● REQUIREMENT
From the records below, copy each line in which the string "quarters" occurs.

**** GIVEN INFORMATION

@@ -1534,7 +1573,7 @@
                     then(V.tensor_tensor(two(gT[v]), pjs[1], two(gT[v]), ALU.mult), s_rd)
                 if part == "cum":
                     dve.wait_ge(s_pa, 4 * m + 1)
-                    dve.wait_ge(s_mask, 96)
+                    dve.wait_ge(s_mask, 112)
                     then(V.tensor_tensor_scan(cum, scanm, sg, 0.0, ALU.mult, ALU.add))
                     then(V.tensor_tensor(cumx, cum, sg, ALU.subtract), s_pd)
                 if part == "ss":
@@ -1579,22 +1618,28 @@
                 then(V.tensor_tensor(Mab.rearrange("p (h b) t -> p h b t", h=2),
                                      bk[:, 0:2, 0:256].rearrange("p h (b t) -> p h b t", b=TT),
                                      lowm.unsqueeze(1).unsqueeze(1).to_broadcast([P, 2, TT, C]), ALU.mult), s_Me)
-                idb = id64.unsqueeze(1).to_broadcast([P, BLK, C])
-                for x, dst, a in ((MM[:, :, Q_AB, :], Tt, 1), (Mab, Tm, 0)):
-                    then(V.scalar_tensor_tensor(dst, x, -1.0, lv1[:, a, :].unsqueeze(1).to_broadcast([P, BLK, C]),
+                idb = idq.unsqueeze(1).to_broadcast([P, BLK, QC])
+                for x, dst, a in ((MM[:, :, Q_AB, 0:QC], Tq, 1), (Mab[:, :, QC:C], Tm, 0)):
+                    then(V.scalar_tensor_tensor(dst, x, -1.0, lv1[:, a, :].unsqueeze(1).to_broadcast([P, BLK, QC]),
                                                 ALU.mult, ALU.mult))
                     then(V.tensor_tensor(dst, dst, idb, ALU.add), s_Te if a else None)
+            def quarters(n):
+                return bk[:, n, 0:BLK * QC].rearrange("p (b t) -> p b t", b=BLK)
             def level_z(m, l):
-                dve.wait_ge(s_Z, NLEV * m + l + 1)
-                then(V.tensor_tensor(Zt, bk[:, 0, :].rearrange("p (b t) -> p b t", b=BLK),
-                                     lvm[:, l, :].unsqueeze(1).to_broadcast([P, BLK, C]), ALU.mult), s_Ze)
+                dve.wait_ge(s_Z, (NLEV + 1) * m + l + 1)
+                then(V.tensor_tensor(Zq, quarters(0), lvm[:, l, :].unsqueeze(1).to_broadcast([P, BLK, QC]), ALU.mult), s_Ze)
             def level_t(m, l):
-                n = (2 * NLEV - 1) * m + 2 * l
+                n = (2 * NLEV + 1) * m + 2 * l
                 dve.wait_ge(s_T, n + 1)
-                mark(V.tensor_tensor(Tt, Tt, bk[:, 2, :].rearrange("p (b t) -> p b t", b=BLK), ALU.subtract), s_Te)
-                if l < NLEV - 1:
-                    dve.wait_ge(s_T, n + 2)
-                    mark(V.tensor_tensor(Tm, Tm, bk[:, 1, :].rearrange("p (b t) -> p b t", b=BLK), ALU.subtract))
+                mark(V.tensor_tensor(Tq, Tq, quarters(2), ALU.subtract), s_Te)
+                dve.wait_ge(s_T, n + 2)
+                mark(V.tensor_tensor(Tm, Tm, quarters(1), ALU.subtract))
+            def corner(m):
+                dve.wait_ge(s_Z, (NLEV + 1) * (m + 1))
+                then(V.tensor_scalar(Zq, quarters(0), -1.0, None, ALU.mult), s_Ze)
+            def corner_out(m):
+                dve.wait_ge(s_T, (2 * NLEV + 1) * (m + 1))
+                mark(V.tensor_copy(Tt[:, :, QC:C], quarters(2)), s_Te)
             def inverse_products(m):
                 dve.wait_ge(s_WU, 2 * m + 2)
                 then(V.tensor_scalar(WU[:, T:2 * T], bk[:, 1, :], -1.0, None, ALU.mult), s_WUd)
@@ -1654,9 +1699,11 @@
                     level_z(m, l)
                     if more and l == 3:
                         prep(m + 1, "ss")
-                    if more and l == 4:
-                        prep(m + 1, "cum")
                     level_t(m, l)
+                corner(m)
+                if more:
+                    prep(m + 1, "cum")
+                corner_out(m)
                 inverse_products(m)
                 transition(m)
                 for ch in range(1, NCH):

********

● SOLUTION TO THE EXERCISE
+            def quarters(n):
+                then(V.tensor_tensor(Zq, quarters(0), lvm[:, l, :].unsqueeze(1).to_broadcast([P, BLK, QC]), ALU.mult), s_Ze)
+                mark(V.tensor_tensor(Tq, Tq, quarters(2), ALU.subtract), s_Te)
+                mark(V.tensor_tensor(Tm, Tm, quarters(1), ALU.subtract))
+                then(V.tensor_scalar(Zq, quarters(0), -1.0, None, ALU.mult), s_Ze)
+                mark(V.tensor_copy(Tt[:, :, QC:C], quarters(2)), s_Te)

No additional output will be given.